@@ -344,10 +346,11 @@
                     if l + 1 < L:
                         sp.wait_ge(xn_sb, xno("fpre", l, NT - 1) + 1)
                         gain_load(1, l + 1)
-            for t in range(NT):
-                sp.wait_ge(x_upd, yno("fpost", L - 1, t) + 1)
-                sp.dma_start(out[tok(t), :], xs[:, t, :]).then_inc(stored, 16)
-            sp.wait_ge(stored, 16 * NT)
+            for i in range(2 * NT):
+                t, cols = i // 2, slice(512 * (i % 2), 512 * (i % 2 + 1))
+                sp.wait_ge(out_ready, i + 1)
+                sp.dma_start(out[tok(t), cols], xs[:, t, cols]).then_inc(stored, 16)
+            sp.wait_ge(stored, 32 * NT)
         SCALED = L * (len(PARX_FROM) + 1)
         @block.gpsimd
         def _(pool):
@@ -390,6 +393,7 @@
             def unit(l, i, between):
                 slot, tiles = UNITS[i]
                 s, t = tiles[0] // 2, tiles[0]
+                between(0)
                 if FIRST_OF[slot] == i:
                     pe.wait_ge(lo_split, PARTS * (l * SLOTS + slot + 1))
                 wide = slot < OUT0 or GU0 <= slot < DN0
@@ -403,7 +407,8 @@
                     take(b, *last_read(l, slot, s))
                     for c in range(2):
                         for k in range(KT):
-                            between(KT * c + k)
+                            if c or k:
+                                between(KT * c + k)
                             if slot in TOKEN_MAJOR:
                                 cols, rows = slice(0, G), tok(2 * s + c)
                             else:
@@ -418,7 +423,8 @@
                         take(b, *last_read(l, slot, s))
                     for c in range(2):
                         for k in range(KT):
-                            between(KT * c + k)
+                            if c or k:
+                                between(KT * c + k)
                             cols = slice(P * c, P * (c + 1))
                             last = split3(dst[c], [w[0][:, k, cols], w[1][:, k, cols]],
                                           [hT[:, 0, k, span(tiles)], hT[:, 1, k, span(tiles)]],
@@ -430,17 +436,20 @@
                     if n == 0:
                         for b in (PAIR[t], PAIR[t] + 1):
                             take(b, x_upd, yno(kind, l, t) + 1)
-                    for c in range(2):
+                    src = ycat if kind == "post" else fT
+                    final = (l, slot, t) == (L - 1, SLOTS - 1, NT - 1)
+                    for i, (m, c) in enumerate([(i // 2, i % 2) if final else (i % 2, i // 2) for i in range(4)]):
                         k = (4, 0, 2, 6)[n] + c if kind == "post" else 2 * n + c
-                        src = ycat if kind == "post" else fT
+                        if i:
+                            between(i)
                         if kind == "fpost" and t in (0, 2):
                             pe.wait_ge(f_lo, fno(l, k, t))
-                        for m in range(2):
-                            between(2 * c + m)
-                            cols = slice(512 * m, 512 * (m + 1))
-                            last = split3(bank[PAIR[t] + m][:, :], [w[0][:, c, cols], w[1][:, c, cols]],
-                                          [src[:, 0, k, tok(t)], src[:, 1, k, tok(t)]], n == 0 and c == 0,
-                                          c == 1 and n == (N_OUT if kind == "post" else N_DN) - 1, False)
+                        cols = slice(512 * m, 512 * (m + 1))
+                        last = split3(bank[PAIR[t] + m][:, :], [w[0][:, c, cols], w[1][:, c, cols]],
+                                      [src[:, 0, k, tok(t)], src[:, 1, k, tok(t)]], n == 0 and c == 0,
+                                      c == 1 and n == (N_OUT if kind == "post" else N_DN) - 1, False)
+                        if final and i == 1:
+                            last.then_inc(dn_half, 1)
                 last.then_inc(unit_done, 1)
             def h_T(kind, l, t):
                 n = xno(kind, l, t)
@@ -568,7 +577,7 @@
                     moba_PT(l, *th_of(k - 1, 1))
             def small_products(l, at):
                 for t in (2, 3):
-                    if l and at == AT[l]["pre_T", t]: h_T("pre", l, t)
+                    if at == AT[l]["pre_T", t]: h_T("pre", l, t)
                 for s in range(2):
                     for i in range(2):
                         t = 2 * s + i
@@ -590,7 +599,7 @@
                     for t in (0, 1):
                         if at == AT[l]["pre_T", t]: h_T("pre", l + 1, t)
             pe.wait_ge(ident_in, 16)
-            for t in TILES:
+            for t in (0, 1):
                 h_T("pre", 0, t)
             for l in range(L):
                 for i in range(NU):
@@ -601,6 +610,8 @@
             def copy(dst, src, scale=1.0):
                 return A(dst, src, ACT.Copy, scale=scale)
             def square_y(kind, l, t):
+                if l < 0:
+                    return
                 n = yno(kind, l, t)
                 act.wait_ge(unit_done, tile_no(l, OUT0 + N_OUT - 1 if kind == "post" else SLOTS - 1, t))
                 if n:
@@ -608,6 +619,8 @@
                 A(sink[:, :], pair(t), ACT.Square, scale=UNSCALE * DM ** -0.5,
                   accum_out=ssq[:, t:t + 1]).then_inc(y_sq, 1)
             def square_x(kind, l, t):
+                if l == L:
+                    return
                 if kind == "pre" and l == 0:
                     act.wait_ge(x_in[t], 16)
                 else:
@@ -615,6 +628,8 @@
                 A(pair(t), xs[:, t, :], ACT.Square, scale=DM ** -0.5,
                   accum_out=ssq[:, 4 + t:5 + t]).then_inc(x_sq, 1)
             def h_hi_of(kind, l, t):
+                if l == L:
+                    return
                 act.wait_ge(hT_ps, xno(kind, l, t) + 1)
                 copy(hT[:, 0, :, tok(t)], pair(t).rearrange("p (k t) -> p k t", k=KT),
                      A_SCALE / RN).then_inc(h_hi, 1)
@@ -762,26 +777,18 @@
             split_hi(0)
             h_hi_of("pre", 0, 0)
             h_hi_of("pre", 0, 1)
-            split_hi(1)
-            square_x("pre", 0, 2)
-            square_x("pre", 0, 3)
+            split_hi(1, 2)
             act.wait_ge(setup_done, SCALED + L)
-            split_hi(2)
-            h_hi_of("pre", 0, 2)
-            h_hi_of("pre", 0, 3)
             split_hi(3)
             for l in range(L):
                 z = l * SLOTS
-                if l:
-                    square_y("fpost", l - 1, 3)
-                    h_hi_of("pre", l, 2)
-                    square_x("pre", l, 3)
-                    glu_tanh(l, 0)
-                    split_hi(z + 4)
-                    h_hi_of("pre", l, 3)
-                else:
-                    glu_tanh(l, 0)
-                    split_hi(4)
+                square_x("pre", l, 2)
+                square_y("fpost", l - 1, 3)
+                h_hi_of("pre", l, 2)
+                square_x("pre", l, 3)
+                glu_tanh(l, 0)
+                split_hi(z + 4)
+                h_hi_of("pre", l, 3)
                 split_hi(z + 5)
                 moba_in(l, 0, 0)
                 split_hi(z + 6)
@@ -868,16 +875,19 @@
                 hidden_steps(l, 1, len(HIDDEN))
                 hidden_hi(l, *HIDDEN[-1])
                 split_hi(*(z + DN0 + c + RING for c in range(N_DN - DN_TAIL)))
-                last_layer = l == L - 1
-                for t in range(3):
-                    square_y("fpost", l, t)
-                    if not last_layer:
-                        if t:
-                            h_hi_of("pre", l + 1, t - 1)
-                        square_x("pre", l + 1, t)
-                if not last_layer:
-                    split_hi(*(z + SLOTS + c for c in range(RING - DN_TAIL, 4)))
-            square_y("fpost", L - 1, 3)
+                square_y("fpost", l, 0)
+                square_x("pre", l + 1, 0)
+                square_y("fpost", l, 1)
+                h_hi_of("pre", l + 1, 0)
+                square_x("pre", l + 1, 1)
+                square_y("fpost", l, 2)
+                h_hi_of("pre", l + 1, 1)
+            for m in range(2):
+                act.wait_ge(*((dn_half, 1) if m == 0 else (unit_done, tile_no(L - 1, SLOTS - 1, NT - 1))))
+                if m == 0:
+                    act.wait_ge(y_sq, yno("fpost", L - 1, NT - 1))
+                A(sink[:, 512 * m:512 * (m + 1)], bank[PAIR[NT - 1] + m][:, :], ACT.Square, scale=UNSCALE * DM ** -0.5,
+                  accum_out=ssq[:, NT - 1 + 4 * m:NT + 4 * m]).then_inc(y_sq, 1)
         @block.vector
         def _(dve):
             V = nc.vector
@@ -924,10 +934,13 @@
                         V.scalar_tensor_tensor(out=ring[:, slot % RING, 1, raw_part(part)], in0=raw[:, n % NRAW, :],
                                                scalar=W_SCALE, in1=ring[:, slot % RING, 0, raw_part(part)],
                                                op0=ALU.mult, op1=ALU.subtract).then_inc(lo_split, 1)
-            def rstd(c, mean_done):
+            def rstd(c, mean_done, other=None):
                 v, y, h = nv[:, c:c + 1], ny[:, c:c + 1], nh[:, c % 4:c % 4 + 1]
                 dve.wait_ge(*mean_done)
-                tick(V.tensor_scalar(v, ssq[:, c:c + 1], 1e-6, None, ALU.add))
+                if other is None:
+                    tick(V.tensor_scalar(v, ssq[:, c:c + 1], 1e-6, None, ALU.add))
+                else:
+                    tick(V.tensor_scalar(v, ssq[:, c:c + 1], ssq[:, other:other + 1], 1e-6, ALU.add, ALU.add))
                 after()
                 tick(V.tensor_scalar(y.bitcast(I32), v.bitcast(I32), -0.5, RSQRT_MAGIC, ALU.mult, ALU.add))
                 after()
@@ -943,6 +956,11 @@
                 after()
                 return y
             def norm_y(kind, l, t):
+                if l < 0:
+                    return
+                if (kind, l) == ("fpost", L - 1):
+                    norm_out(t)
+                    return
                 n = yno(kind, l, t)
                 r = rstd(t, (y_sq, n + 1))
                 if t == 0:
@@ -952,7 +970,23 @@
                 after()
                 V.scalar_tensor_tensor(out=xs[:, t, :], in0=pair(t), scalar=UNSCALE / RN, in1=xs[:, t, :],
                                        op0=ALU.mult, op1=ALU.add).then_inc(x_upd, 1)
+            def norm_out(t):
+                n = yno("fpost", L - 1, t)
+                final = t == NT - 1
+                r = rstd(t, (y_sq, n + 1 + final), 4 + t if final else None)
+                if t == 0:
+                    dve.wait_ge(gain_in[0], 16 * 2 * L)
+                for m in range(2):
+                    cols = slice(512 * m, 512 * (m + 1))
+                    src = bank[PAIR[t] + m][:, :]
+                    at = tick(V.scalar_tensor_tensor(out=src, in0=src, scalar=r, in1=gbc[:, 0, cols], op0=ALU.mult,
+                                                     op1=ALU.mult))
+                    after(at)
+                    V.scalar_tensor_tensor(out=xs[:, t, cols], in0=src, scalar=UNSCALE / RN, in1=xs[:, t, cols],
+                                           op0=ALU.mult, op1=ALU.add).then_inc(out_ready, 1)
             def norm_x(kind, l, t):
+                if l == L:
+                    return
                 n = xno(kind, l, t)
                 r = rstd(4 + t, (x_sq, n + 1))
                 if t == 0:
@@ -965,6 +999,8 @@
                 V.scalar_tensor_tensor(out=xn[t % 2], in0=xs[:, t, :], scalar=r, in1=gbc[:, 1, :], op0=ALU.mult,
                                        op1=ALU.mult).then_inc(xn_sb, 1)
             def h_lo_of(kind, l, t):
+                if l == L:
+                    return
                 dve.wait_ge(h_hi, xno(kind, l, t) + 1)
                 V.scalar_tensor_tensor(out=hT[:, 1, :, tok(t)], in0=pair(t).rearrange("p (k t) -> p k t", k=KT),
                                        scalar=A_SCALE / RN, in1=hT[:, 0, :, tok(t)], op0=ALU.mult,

----------------------------------------

Work required
Search the entries above for lines containing the word "between", and copy each one.

Task output
             def unit(l, i, between):
+                between(0)
-                            between(KT * c + k)
+                                between(KT * c + k)
-                            between(KT * c + k)
+                                between(KT * c + k)
+                            between(i)
-                            between(2 * c + m)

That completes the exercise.